Compute how many lines in the entries below contain "operands", and output nothing but the number.

§ Working data
***
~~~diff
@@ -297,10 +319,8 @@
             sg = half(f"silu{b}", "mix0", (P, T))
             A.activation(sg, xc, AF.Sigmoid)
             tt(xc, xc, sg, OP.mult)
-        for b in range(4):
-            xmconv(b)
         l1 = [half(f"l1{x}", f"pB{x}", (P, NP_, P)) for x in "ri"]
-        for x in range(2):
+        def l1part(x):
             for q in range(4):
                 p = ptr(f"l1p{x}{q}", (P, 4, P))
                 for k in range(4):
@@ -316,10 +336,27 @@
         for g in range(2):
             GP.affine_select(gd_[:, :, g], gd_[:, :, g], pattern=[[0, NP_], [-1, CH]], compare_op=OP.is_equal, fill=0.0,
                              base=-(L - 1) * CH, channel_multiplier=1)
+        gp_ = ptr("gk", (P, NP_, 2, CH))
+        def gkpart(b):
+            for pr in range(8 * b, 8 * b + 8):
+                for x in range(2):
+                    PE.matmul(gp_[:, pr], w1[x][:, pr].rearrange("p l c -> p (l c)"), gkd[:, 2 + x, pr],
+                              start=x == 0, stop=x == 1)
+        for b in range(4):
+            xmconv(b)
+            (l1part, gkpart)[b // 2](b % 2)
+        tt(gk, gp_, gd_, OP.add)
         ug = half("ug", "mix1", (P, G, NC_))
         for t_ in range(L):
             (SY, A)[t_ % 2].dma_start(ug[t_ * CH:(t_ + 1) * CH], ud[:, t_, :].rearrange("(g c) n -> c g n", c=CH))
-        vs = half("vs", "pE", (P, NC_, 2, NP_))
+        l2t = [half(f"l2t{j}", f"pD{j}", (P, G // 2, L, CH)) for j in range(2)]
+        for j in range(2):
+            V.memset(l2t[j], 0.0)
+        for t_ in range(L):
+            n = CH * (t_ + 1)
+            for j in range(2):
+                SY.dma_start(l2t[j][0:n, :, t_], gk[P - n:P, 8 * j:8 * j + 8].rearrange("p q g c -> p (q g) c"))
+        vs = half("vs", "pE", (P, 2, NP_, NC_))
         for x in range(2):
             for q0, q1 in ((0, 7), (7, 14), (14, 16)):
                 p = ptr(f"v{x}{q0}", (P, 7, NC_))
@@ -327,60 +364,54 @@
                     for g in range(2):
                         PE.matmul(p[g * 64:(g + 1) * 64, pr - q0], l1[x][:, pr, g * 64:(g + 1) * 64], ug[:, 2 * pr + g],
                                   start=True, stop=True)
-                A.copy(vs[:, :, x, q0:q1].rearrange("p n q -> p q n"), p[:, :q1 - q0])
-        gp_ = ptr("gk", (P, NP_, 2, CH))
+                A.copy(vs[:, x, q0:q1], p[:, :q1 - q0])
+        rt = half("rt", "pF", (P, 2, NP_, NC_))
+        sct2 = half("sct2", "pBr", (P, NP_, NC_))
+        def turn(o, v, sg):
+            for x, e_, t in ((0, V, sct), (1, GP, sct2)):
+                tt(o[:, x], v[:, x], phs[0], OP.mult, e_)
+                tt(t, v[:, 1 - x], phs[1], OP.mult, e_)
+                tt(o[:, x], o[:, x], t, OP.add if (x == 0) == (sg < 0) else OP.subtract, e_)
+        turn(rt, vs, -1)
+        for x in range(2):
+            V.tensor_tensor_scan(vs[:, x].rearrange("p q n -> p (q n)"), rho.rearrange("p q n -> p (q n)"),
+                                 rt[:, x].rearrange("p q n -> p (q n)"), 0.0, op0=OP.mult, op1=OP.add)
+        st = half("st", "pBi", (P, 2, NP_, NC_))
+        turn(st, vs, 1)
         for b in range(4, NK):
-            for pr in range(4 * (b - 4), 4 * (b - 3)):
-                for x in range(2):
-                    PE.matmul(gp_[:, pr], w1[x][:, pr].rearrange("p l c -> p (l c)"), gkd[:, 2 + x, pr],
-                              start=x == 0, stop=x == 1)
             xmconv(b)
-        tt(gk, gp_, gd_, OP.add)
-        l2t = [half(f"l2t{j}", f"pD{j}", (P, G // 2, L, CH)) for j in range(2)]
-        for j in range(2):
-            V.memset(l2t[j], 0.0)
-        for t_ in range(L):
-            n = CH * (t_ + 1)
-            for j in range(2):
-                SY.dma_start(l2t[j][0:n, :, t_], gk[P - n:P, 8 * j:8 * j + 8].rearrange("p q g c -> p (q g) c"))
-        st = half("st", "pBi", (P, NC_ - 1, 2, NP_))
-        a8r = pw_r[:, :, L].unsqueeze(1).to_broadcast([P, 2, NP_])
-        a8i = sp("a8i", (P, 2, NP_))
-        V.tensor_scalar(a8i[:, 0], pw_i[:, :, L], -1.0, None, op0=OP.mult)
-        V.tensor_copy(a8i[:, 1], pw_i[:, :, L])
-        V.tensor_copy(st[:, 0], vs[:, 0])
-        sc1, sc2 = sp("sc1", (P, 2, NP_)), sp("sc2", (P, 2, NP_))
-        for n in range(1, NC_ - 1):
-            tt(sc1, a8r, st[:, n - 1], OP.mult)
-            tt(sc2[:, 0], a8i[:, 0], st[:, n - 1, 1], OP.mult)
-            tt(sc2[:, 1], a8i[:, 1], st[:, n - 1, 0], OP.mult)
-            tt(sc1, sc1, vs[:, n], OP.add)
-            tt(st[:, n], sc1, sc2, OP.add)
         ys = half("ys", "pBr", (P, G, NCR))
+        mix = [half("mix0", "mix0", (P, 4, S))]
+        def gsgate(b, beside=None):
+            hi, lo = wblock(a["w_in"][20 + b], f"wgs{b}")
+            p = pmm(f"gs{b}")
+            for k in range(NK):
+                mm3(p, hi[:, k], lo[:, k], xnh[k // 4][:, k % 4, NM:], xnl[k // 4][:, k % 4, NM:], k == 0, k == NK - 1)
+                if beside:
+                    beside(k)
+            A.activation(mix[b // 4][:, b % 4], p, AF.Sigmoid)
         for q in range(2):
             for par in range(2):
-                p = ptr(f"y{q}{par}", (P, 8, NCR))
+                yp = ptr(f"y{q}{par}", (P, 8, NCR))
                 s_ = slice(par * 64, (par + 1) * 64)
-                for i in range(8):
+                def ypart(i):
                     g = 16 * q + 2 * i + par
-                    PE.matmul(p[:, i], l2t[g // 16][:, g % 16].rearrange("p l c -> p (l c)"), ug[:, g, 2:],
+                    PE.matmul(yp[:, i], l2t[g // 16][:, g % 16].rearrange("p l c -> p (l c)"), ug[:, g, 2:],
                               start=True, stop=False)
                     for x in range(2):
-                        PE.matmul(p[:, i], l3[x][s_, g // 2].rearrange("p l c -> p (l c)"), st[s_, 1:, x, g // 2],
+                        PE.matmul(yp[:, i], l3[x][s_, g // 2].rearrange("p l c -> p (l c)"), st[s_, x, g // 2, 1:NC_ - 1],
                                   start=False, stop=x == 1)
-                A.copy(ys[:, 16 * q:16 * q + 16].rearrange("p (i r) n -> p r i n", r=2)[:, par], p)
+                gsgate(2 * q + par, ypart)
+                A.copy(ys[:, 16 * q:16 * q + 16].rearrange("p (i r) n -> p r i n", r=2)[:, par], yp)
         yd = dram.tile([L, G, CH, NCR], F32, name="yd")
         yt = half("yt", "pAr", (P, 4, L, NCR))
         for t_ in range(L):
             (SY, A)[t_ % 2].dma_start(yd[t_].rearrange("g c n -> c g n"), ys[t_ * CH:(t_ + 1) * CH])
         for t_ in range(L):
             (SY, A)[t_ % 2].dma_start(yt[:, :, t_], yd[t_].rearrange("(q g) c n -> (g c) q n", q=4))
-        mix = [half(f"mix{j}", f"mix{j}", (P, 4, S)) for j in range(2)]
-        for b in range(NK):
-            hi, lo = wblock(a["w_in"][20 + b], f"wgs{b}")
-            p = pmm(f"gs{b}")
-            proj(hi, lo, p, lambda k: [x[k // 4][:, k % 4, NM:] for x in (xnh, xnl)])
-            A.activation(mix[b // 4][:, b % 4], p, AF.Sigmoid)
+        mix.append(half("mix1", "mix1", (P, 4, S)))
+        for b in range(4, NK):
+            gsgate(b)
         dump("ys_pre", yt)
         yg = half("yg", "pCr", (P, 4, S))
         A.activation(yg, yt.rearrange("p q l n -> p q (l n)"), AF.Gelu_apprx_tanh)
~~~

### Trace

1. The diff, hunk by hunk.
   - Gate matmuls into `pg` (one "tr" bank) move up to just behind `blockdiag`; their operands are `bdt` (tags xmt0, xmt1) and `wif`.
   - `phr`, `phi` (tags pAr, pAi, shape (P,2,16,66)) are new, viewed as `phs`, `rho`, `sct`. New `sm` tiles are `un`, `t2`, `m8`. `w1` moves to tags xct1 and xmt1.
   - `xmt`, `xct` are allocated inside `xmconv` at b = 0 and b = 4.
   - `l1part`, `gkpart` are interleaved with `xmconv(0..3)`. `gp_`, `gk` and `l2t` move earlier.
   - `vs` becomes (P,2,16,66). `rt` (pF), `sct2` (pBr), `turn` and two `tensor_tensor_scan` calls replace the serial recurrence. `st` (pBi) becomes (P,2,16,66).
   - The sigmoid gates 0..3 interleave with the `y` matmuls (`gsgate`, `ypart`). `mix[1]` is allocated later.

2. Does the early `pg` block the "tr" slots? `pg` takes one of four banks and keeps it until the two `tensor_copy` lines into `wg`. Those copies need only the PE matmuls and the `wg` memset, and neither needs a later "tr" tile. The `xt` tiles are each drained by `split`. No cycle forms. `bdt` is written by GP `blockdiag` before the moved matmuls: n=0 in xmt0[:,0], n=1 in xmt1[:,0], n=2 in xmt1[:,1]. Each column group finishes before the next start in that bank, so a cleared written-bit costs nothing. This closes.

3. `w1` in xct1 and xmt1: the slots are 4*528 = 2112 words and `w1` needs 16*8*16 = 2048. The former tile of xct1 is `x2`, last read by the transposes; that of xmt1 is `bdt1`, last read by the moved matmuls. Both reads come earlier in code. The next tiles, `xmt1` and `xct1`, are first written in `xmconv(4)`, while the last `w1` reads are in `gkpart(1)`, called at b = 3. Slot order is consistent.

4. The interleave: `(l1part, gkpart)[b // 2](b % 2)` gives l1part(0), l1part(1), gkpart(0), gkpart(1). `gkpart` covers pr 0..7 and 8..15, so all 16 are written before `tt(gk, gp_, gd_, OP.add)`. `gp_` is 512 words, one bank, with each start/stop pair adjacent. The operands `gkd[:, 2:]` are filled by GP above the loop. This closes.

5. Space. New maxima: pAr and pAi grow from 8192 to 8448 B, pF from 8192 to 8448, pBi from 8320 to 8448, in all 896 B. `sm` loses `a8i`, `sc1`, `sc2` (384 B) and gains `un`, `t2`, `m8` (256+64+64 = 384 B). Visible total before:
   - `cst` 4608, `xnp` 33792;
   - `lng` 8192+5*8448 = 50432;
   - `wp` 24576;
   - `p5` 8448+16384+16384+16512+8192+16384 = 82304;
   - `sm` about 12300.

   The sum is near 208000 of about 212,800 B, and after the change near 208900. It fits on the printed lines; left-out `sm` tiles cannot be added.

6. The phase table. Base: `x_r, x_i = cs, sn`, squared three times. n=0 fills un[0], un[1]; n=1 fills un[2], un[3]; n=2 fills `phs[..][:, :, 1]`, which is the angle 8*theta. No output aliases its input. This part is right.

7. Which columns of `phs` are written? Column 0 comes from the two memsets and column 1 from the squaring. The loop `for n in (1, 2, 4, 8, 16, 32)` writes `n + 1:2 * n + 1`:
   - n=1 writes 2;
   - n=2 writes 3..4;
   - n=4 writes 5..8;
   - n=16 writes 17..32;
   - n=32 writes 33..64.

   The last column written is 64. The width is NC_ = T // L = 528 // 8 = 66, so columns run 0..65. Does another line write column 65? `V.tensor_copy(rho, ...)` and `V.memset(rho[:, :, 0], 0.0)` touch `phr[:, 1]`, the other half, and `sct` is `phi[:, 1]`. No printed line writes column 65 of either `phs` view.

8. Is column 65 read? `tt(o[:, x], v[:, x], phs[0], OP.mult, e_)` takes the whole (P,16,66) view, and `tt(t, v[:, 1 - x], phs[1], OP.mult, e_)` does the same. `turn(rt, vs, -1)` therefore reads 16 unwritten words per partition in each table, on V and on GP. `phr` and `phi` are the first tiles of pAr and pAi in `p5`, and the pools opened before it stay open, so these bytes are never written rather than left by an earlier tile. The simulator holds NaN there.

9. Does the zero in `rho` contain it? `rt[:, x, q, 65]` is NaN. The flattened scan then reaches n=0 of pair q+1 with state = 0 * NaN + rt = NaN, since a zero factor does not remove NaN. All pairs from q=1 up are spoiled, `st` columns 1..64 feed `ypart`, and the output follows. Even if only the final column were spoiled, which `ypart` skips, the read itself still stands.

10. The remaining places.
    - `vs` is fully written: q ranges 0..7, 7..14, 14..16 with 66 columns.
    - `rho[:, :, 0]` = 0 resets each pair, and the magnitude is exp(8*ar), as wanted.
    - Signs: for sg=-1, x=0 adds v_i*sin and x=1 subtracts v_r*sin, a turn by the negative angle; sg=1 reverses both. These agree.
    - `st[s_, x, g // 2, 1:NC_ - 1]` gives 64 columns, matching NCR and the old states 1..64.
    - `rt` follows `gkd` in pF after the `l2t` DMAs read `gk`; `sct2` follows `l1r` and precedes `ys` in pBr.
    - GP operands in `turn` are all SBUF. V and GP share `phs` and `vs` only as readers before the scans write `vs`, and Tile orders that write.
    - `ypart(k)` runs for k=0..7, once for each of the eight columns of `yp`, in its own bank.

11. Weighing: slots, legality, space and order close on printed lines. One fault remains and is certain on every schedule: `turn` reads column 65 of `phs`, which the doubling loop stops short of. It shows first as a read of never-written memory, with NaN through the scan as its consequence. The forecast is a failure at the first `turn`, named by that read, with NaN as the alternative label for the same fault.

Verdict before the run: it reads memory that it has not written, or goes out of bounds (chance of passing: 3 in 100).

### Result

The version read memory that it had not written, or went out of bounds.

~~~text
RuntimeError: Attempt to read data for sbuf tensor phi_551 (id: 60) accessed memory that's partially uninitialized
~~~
***
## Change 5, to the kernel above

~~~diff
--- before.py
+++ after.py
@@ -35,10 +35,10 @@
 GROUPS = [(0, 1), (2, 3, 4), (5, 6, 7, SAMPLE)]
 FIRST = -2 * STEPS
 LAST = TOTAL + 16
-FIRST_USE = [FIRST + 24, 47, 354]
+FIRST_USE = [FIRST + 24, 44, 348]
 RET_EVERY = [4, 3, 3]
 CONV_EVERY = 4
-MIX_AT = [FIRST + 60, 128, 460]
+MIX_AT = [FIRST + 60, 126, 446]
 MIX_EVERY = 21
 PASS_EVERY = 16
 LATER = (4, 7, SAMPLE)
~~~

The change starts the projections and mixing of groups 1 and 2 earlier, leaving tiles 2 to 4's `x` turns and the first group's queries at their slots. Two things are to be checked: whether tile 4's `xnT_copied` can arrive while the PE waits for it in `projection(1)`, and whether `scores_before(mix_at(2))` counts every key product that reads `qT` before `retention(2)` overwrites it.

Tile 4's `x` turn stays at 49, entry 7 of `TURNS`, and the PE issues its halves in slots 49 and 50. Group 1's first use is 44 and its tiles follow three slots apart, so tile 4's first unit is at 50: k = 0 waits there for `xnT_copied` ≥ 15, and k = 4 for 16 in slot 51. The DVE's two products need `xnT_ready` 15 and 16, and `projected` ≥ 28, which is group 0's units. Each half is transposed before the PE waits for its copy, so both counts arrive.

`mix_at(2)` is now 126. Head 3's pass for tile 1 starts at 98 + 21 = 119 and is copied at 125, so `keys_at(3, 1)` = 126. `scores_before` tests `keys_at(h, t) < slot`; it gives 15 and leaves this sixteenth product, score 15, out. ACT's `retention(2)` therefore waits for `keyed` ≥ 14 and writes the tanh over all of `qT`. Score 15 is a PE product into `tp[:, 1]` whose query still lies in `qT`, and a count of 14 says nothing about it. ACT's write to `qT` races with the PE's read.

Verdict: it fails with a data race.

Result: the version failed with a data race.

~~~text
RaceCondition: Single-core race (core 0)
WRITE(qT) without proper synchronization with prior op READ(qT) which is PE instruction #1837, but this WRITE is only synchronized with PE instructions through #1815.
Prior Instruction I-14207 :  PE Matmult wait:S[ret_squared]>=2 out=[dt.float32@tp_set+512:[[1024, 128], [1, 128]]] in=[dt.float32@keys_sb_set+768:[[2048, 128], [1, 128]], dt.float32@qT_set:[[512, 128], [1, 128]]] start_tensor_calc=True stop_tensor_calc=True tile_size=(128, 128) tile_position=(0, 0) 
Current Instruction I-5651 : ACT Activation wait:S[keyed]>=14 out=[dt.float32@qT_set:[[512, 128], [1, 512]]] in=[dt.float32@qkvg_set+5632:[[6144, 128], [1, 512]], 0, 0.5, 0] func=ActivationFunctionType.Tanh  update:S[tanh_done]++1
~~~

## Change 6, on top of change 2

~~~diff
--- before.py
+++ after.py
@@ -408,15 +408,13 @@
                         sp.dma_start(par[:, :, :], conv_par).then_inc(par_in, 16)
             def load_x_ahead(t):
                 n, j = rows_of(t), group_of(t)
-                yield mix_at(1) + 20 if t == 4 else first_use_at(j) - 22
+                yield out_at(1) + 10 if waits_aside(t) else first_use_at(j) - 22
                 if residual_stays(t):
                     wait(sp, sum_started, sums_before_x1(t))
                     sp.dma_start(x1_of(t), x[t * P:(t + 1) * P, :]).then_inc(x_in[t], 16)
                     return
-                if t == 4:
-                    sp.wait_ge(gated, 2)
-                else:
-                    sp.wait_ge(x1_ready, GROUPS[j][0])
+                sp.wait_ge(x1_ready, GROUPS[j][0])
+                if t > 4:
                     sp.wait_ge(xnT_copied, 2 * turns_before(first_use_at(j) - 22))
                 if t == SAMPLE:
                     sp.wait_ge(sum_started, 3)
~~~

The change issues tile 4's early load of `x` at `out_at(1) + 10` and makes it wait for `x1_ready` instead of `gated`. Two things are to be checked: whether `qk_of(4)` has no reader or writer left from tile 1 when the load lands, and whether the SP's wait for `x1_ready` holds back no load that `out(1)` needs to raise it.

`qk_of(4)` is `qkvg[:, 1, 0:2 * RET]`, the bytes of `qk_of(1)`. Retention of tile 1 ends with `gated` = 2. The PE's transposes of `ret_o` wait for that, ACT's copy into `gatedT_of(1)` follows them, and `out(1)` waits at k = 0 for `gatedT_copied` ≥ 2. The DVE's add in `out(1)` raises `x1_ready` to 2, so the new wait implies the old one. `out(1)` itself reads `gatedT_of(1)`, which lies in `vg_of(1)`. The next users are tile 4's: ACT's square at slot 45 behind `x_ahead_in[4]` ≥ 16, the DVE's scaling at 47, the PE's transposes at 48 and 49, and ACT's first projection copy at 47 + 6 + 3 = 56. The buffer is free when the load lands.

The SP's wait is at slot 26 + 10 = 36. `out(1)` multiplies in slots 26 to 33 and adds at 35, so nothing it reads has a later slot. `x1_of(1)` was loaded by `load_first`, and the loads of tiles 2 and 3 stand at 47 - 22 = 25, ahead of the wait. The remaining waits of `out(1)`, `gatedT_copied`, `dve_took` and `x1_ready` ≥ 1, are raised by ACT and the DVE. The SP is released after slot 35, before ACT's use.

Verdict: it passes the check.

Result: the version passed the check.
***
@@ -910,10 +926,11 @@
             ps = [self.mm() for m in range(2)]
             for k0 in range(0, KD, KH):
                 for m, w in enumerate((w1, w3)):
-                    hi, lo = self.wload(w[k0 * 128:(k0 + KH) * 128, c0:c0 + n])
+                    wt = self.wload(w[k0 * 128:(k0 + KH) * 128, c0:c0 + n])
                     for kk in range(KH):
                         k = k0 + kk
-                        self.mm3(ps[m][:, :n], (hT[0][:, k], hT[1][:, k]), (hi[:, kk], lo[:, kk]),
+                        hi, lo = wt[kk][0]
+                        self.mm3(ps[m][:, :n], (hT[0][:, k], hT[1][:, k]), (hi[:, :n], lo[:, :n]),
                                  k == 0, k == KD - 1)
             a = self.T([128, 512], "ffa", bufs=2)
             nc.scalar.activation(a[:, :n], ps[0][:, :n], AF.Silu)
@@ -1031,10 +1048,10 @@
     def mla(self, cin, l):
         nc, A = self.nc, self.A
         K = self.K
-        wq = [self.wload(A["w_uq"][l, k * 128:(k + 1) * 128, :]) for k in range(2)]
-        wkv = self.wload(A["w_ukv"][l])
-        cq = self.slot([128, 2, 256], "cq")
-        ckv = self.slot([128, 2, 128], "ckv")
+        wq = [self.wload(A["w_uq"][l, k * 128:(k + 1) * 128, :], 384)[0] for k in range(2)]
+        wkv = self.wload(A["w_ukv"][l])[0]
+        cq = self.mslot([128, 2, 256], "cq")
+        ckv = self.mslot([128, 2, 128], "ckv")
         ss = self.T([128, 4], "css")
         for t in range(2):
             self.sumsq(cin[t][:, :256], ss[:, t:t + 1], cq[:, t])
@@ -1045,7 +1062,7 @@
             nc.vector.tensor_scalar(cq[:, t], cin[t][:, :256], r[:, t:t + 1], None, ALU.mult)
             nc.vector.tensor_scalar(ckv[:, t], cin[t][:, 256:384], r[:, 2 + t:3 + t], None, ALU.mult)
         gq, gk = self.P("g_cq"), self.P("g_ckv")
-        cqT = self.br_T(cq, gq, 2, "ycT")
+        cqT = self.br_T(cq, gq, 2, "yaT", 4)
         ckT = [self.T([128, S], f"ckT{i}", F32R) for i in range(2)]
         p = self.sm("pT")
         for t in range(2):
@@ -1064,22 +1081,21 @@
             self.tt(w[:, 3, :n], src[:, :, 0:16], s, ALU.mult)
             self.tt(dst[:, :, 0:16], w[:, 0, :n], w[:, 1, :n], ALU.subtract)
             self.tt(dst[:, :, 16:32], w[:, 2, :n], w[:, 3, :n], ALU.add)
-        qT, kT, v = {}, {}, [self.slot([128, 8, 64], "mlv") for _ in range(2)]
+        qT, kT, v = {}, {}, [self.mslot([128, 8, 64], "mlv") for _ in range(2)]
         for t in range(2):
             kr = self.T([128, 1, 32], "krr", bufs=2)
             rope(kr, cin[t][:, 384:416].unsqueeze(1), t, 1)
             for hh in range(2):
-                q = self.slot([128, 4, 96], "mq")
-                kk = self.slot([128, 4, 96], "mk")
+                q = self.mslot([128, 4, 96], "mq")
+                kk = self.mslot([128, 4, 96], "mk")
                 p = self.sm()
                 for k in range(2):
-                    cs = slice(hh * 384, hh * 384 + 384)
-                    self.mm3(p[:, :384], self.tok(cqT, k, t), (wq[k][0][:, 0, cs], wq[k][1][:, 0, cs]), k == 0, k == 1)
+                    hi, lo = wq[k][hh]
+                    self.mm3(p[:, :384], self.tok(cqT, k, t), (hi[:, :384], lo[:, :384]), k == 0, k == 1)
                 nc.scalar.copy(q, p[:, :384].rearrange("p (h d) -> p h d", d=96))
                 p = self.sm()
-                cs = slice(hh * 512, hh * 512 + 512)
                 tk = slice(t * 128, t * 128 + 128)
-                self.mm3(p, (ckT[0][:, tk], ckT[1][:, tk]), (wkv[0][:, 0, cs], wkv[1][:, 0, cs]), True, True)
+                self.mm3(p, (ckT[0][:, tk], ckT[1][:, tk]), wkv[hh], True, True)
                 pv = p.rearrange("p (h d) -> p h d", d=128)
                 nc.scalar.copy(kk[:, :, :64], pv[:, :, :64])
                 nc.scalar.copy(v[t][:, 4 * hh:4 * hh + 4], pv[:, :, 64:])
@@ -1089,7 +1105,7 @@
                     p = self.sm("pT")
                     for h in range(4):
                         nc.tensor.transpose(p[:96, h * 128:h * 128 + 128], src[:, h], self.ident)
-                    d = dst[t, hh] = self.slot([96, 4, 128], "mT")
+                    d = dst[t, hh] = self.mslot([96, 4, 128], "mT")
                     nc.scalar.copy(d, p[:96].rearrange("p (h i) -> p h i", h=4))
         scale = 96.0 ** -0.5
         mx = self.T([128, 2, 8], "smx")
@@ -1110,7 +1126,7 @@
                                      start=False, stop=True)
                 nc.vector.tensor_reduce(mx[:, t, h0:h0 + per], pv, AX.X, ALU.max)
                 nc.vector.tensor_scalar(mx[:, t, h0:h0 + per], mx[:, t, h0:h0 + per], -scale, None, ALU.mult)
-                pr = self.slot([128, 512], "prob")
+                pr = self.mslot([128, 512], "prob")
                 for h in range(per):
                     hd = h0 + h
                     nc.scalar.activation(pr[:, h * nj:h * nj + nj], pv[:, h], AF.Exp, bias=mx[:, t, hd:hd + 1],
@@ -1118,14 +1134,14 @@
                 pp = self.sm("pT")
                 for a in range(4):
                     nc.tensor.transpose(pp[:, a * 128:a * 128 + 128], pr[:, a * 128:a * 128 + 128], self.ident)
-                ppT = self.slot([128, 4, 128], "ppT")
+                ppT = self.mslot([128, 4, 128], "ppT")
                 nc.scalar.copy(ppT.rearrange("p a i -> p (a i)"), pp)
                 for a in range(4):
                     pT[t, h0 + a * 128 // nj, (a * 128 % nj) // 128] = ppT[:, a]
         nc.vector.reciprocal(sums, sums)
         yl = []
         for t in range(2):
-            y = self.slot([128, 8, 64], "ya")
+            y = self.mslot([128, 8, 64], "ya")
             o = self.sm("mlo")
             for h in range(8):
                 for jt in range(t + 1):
***
§ Answer to this exercise
3